## Task prompt
Write out again, exactly, the lines below starting at the one with "4. Does that" and ending at the one with "5. The new handshake.".

[Records from a collection]
--------------------

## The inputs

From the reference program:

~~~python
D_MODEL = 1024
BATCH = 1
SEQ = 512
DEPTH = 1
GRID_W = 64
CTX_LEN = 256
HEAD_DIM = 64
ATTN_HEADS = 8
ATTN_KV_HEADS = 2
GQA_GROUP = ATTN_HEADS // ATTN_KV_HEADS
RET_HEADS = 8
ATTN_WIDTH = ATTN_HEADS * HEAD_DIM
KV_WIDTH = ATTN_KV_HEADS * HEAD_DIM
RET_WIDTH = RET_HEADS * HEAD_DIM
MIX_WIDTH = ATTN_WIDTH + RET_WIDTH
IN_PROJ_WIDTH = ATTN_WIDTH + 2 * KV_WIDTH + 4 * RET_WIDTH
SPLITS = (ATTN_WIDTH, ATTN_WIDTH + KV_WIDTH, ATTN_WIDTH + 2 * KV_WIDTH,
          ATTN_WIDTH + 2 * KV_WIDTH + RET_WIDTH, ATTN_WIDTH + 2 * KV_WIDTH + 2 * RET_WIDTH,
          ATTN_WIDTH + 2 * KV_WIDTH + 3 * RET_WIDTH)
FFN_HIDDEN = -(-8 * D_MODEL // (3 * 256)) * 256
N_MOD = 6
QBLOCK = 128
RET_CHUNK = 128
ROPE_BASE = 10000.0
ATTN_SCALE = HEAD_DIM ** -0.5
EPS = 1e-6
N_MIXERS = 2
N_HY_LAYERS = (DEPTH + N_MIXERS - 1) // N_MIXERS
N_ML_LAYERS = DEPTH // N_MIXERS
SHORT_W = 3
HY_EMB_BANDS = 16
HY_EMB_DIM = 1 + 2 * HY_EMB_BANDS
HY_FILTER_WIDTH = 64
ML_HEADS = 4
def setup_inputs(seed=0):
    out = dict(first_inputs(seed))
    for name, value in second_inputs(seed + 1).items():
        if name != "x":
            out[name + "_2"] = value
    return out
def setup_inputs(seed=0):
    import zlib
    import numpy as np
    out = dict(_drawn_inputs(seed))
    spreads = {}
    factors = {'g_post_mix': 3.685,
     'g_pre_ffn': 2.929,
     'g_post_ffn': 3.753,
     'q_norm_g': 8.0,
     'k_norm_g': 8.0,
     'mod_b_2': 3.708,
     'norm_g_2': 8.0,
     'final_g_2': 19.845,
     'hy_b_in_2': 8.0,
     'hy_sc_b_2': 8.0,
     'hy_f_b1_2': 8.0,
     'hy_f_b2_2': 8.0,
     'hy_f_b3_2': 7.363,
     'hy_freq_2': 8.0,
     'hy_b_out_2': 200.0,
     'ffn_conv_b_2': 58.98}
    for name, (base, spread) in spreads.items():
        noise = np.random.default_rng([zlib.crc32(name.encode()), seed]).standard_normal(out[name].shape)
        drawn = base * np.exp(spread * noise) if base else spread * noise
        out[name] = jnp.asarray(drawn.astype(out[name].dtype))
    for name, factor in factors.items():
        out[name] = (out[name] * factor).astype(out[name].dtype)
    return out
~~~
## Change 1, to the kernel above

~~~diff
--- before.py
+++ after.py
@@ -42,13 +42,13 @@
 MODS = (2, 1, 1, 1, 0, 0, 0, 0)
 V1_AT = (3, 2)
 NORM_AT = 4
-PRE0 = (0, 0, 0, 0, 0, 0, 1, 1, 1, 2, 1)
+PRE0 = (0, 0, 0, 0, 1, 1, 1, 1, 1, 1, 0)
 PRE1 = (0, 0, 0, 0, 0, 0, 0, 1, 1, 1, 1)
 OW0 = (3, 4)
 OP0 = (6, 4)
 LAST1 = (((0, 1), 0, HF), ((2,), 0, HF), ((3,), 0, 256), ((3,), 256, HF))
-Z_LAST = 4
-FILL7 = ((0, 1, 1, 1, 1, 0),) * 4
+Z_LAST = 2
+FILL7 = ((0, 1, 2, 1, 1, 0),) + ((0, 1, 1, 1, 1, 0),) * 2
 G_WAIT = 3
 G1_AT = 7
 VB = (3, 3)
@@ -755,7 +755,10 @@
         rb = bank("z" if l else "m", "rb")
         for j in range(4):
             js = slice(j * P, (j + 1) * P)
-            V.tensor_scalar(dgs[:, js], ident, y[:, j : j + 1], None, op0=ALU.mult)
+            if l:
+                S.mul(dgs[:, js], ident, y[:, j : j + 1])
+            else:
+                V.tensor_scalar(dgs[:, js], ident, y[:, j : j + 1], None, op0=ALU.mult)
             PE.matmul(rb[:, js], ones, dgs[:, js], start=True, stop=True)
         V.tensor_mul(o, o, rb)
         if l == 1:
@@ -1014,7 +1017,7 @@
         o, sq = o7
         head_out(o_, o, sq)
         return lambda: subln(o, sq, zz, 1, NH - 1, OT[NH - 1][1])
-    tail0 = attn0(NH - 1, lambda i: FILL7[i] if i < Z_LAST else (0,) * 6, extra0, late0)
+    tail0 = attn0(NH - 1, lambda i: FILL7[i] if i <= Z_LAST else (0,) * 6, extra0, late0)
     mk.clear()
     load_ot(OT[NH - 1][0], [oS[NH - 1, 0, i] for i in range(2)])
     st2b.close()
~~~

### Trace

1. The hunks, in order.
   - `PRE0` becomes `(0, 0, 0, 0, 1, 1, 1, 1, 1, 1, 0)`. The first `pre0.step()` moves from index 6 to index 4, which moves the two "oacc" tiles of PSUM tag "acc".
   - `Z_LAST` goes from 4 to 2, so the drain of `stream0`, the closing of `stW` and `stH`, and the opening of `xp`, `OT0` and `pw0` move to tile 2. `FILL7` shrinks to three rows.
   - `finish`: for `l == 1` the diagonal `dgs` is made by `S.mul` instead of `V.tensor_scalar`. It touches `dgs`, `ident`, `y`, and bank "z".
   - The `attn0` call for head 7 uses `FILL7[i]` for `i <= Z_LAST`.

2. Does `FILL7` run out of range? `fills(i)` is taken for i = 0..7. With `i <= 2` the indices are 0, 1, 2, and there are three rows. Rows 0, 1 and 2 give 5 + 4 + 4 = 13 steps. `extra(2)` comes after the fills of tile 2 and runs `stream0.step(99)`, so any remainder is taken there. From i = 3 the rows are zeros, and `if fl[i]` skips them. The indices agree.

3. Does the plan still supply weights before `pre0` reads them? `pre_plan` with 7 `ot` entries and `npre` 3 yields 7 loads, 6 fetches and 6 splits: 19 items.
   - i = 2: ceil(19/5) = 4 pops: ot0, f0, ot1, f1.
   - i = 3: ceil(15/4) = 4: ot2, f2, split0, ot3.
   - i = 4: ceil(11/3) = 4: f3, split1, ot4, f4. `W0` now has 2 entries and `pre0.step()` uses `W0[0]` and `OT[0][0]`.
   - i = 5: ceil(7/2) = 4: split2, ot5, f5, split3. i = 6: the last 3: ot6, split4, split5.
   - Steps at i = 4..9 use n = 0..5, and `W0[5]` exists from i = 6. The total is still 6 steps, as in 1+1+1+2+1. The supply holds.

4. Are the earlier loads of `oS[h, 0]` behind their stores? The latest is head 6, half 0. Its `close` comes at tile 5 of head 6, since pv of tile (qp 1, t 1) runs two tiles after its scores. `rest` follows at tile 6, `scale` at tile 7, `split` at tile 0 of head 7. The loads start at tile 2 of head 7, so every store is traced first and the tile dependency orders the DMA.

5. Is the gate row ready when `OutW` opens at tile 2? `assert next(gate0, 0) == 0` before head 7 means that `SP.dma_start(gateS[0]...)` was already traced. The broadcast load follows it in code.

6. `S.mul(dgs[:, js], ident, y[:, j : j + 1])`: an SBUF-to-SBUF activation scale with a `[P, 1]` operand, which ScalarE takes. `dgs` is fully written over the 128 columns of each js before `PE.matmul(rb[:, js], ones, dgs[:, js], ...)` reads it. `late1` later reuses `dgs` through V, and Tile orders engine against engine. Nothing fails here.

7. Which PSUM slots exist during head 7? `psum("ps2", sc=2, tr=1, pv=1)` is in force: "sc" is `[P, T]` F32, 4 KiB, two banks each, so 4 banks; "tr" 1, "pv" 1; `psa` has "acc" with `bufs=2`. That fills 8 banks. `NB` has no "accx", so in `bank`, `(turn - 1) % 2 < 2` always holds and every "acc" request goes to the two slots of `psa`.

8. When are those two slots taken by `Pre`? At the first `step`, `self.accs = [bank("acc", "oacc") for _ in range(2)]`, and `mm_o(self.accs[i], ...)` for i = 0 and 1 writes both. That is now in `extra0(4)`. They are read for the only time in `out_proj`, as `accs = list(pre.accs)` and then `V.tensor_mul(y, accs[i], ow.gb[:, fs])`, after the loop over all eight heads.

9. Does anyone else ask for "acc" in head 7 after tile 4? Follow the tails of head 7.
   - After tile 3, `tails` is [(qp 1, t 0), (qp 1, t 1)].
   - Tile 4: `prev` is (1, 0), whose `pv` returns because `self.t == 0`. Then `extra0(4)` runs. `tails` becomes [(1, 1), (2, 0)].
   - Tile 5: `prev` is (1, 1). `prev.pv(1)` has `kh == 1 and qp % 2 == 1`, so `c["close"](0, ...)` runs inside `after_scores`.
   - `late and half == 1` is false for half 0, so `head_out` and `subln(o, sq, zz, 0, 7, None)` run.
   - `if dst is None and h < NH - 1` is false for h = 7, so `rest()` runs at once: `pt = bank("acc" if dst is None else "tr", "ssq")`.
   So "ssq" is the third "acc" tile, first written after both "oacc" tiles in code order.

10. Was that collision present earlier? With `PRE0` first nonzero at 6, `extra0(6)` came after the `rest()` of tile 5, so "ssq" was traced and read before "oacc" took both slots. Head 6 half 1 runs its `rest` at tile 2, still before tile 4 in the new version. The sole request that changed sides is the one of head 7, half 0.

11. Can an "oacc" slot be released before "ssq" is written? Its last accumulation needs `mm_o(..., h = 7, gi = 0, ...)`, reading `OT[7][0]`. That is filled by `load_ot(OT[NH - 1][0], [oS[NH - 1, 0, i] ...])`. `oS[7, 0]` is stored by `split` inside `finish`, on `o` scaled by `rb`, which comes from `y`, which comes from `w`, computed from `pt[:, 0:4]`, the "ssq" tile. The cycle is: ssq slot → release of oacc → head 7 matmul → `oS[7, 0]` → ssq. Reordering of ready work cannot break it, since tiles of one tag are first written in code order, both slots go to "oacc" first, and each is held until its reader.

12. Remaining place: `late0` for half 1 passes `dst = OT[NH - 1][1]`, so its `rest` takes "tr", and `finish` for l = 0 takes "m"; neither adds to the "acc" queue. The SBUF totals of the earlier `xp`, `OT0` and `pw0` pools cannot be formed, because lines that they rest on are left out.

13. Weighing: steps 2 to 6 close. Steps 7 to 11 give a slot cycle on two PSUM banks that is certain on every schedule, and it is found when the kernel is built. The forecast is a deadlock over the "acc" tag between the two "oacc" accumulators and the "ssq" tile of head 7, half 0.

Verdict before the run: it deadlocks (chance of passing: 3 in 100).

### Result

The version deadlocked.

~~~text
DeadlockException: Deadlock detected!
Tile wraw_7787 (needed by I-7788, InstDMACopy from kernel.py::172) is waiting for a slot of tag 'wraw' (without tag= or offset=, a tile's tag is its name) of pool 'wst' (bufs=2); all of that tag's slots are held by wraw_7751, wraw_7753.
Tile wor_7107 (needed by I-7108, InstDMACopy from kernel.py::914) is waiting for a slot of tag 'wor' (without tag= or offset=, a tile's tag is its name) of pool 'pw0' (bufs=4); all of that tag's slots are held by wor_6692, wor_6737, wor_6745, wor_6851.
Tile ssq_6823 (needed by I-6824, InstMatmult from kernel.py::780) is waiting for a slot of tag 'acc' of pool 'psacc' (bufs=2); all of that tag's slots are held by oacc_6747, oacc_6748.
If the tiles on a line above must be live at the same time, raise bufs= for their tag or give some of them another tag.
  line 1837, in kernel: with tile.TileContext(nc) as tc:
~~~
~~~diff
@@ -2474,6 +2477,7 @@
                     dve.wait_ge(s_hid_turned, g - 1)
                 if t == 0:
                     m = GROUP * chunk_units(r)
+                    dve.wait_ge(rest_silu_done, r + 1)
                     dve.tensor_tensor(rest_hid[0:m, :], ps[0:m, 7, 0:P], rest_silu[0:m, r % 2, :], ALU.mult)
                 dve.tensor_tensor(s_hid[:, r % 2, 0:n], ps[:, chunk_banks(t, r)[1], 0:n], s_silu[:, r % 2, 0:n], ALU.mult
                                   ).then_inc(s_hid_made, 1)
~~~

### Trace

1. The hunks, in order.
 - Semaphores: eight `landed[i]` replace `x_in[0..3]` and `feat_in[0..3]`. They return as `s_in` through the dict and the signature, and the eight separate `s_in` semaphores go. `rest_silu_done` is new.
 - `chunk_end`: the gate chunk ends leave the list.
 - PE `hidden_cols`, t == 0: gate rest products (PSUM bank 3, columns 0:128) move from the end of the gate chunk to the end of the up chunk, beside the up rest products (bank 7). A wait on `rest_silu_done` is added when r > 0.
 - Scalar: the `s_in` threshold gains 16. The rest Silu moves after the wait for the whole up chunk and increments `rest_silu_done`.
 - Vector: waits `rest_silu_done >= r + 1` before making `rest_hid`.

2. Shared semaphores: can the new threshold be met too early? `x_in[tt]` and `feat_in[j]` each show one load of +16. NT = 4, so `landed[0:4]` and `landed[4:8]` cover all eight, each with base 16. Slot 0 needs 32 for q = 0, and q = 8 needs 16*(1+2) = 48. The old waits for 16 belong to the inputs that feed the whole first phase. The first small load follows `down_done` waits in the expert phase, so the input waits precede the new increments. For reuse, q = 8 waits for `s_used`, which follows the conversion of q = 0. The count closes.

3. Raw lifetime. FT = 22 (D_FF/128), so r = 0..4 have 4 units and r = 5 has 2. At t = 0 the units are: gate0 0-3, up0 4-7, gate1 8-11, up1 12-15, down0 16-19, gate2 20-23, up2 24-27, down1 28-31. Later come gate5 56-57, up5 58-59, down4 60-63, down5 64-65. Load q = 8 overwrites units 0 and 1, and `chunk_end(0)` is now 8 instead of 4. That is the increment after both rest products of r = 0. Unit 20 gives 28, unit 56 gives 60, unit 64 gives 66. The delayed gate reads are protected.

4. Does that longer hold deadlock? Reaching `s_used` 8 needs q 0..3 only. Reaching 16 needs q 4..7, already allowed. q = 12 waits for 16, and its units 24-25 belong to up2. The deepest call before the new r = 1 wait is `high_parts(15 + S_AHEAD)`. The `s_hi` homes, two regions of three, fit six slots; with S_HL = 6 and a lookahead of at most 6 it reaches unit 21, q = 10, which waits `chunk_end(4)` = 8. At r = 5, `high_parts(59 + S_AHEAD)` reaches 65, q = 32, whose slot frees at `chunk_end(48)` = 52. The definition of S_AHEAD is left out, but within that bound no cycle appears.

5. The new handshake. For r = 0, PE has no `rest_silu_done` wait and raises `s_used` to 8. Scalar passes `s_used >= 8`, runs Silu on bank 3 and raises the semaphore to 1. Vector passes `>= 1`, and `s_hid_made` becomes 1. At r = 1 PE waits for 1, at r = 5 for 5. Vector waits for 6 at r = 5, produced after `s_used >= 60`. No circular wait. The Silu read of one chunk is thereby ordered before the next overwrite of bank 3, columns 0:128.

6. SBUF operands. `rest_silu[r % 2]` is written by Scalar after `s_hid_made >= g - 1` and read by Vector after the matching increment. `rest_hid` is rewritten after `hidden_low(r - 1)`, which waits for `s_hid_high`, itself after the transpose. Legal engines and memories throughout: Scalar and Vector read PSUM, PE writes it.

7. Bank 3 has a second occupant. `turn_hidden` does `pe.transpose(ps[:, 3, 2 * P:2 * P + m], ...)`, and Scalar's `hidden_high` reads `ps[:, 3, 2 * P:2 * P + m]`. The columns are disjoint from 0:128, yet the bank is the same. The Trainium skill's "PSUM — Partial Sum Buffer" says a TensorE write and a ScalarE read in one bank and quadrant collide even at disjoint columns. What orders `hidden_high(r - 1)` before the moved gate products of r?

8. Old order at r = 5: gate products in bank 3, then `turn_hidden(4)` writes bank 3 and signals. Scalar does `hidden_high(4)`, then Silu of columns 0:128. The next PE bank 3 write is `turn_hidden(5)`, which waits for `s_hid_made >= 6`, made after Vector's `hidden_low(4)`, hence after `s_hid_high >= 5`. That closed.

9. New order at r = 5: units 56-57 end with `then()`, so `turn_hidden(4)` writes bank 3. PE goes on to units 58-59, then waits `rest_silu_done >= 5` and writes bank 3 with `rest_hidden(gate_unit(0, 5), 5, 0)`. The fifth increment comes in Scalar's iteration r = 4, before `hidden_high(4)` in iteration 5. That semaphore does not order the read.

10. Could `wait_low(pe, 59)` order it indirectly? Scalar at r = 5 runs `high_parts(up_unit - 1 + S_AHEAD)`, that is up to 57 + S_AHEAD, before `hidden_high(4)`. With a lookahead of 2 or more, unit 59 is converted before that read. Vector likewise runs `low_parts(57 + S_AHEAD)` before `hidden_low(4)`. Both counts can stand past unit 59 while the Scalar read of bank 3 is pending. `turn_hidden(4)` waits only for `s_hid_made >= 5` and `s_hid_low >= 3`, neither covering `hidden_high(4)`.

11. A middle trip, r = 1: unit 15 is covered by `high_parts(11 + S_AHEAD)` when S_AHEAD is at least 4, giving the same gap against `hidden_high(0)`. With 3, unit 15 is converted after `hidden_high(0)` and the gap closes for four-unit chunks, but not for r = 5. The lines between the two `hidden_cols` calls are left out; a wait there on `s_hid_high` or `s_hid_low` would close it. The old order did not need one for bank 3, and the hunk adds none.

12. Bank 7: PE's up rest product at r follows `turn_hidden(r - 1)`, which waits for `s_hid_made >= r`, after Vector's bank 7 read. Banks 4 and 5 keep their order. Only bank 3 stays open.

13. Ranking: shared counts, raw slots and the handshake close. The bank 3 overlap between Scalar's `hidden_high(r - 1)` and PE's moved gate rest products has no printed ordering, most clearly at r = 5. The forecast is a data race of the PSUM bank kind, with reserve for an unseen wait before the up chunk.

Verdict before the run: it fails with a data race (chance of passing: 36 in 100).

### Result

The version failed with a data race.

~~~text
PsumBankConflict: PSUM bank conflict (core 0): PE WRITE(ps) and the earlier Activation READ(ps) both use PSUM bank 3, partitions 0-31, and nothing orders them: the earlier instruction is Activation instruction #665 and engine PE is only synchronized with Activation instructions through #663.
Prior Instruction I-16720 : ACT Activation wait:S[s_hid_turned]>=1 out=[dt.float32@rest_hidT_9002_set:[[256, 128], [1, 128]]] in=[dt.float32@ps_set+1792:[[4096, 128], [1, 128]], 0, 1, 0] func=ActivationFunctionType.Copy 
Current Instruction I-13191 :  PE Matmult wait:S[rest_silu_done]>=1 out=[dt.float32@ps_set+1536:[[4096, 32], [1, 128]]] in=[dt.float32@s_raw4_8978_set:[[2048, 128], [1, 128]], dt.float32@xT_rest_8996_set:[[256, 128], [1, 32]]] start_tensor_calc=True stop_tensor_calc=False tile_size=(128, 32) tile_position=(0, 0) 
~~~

--------------------

## Problem solution
4. Does that longer hold deadlock? Reaching `s_used` 8 needs q 0..3 only. Reaching 16 needs q 4..7, already allowed. q = 12 waits for 16, and its units 24-25 belong to up2. The deepest call before the new r = 1 wait is `high_parts(15 + S_AHEAD)`. The `s_hi` homes, two regions of three, fit six slots; with S_HL = 6 and a lookahead of at most 6 it reaches unit 21, q = 10, which waits `chunk_end(4)` = 8. At r = 5, `high_parts(59 + S_AHEAD)` reaches 65, q = 32, whose slot frees at `chunk_end(48)` = 52. The definition of S_AHEAD is left out, but within that bound no cycle appears.

5. The new handshake. For r = 0, PE has no `rest_silu_done` wait and raises `s_used` to 8. Scalar passes `s_used >= 8`, runs Silu on bank 3 and raises the semaphore to 1. Vector passes `>= 1`, and `s_hid_made` becomes 1. At r = 1 PE waits for 1, at r = 5 for 5. Vector waits for 6 at r = 5, produced after `s_used >= 60`. No circular wait. The Silu read of one chunk is thereby ordered before the next overwrite of bank 3, columns 0:128.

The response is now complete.